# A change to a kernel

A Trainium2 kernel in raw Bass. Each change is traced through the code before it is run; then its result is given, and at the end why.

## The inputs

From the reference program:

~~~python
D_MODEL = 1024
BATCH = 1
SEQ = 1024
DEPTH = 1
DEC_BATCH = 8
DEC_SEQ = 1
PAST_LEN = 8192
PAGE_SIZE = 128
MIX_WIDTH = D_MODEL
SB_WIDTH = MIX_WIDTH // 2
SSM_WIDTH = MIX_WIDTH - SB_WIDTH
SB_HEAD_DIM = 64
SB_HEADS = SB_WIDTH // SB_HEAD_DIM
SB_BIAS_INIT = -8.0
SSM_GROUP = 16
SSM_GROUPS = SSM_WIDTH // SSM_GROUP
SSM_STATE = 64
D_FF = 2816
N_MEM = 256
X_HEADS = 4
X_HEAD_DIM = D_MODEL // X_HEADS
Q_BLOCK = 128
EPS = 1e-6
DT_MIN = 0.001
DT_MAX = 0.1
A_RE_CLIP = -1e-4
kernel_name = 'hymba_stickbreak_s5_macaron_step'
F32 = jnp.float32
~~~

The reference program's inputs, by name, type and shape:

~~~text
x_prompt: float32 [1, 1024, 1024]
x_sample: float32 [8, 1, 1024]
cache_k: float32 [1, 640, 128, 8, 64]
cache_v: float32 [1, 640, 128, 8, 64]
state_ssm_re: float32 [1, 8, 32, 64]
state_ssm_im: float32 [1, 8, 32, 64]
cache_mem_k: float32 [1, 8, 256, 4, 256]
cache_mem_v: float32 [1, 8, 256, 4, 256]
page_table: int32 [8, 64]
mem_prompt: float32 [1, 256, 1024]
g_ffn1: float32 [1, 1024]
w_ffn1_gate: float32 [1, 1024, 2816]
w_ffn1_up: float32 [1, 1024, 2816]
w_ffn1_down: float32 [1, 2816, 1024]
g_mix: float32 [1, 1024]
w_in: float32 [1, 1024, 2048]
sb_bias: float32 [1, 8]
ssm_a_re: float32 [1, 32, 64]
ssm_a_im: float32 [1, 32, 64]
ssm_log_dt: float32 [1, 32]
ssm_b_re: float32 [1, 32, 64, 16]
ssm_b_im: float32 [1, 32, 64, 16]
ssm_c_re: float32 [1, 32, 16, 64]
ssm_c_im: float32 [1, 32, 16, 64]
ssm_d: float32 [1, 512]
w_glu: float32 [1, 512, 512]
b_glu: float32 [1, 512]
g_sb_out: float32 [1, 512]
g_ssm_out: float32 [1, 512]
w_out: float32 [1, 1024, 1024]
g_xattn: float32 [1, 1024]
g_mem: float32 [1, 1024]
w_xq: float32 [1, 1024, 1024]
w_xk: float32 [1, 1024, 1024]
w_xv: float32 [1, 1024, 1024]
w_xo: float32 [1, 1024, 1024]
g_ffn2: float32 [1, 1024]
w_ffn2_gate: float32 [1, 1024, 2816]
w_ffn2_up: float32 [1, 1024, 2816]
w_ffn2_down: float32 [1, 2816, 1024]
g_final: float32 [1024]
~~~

- [DESCRIPTION OF THE TASK]:
Return exactly, and only, the lines above starting at the line that contains "g_ssm_out: float32 [1, 512]" and ending at the line that contains "w_ffn2_gate: float32 [1, 1024, 2816]".

- [OUTPUT OF THE EXERCISE]:
g_ssm_out: float32 [1, 512]
w_out: float32 [1, 1024, 1024]
g_xattn: float32 [1, 1024]
g_mem: float32 [1, 1024]
w_xq: float32 [1, 1024, 1024]
w_xk: float32 [1, 1024, 1024]
w_xv: float32 [1, 1024, 1024]
w_xo: float32 [1, 1024, 1024]
g_ffn2: float32 [1, 1024]
w_ffn2_gate: float32 [1, 1024, 2816]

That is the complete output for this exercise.